Exercise description – Where a line below has the string "gains" in it, include it in the count, and give that count alone.

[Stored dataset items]
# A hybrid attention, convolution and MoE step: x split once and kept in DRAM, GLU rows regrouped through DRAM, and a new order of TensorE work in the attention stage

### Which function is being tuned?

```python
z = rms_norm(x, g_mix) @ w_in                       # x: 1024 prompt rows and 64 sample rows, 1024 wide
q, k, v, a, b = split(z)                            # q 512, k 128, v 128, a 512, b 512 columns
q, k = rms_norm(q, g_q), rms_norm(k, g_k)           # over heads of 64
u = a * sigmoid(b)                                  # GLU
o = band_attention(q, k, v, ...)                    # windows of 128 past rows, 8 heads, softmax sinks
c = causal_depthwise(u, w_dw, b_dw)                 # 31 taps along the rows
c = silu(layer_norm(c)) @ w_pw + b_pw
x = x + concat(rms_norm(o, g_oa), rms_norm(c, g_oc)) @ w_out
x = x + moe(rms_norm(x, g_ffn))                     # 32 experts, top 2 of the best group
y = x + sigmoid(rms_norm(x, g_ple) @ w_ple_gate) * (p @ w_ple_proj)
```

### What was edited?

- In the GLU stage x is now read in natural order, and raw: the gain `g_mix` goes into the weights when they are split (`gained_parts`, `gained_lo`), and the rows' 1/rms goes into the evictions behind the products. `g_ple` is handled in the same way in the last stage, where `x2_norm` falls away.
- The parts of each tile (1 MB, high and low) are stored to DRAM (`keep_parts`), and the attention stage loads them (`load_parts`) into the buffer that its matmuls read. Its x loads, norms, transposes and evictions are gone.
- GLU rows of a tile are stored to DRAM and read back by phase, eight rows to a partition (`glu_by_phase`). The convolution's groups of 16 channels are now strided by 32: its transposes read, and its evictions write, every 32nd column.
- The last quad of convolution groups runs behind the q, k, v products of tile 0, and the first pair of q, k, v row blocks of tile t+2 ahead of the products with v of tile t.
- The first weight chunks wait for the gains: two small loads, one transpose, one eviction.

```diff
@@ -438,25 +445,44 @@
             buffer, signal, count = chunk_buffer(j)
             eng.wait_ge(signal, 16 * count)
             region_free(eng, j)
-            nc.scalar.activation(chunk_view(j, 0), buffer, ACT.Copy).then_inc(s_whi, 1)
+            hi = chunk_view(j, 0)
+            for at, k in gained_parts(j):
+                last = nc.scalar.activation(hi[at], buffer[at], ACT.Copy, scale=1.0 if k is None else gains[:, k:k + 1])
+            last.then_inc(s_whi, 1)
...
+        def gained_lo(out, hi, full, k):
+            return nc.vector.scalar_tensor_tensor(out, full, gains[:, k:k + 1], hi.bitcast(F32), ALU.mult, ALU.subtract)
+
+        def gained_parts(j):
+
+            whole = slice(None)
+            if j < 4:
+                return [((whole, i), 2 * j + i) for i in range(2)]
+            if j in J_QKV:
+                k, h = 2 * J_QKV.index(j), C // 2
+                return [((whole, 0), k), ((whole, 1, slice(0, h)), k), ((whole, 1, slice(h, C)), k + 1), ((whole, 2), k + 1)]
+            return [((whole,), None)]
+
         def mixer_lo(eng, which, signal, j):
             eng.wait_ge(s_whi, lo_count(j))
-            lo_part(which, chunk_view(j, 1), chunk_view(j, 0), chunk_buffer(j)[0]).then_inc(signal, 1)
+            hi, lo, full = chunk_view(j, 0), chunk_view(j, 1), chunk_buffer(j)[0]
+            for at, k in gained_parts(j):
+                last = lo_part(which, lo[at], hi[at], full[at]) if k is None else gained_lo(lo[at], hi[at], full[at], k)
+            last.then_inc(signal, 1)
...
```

Expected output – 3